====== Records

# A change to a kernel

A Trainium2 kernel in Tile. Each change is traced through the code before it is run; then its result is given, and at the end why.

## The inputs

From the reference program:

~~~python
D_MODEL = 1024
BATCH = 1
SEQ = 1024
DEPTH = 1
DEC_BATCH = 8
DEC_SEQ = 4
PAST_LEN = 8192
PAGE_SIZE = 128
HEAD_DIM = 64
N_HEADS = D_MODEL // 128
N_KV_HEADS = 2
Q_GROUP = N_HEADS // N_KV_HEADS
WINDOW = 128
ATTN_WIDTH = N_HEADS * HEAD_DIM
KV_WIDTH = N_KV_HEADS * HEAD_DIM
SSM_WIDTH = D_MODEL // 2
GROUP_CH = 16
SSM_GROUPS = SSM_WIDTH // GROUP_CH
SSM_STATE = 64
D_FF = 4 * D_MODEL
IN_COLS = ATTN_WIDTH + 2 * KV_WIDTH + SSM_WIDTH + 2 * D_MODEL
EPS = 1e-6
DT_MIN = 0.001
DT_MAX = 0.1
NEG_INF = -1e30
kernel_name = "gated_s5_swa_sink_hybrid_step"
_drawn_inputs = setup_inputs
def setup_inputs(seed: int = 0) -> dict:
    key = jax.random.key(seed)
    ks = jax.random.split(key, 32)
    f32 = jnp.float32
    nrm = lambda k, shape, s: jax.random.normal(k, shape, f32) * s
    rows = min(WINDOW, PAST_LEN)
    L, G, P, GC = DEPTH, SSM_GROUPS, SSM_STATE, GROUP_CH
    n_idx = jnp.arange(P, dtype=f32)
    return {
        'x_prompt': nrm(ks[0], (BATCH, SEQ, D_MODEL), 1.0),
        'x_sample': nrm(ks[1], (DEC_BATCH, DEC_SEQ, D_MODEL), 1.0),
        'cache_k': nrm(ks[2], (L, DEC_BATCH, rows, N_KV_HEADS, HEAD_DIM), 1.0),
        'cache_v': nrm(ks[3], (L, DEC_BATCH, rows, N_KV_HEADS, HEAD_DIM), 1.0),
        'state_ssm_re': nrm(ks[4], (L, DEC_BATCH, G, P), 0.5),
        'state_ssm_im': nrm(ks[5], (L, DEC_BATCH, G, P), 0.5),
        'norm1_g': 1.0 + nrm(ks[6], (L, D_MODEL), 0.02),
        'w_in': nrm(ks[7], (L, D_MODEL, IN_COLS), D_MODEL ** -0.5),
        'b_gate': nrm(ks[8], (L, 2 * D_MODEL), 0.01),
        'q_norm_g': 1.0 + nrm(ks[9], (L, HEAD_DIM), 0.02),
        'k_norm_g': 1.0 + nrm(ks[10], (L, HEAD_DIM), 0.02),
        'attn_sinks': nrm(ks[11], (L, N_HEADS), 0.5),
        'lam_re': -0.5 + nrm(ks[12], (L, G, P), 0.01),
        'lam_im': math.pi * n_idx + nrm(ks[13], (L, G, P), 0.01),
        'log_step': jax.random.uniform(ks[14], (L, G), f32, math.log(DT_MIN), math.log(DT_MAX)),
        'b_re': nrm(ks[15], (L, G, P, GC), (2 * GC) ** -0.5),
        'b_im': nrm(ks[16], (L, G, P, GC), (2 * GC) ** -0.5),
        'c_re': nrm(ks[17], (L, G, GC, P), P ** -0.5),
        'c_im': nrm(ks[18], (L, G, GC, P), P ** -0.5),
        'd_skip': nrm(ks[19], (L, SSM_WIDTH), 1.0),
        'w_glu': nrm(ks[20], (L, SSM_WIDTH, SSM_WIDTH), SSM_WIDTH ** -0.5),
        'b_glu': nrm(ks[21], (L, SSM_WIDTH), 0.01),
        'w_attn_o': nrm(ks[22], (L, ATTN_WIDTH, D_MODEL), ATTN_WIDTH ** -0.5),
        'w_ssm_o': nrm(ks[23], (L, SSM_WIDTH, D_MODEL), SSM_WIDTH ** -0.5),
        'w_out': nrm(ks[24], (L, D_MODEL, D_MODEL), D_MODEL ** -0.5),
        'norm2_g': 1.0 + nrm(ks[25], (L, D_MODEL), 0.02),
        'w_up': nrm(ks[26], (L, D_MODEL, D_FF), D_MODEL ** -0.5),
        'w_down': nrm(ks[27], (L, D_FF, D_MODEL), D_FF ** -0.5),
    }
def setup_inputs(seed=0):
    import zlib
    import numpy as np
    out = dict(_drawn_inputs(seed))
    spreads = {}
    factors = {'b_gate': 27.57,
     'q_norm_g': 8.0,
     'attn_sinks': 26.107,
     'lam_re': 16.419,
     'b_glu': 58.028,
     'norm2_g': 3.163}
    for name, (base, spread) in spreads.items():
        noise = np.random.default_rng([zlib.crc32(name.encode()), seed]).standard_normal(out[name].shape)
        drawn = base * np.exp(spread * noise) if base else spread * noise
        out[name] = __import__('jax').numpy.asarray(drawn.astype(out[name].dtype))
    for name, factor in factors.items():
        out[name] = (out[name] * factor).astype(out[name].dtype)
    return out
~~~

============

**What is being asked:** Take the lines from the top of the data through the one that contains "ks = jax.random.split(key, 32)" and copy them exactly, leaving out every line after it.

**Answer below:**
# A change to a kernel

A Trainium2 kernel in Tile. Each change is traced through the code before it is run; then its result is given, and at the end why.

## The inputs

From the reference program:

~~~python
D_MODEL = 1024
BATCH = 1
SEQ = 1024
DEPTH = 1
DEC_BATCH = 8
DEC_SEQ = 4
PAST_LEN = 8192
PAGE_SIZE = 128
HEAD_DIM = 64
N_HEADS = D_MODEL // 128
N_KV_HEADS = 2
Q_GROUP = N_HEADS // N_KV_HEADS
WINDOW = 128
ATTN_WIDTH = N_HEADS * HEAD_DIM
KV_WIDTH = N_KV_HEADS * HEAD_DIM
SSM_WIDTH = D_MODEL // 2
GROUP_CH = 16
SSM_GROUPS = SSM_WIDTH // GROUP_CH
SSM_STATE = 64
D_FF = 4 * D_MODEL
IN_COLS = ATTN_WIDTH + 2 * KV_WIDTH + SSM_WIDTH + 2 * D_MODEL
EPS = 1e-6
DT_MIN = 0.001
DT_MAX = 0.1
NEG_INF = -1e30
kernel_name = "gated_s5_swa_sink_hybrid_step"
_drawn_inputs = setup_inputs
def setup_inputs(seed: int = 0) -> dict:
    key = jax.random.key(seed)
    ks = jax.random.split(key, 32)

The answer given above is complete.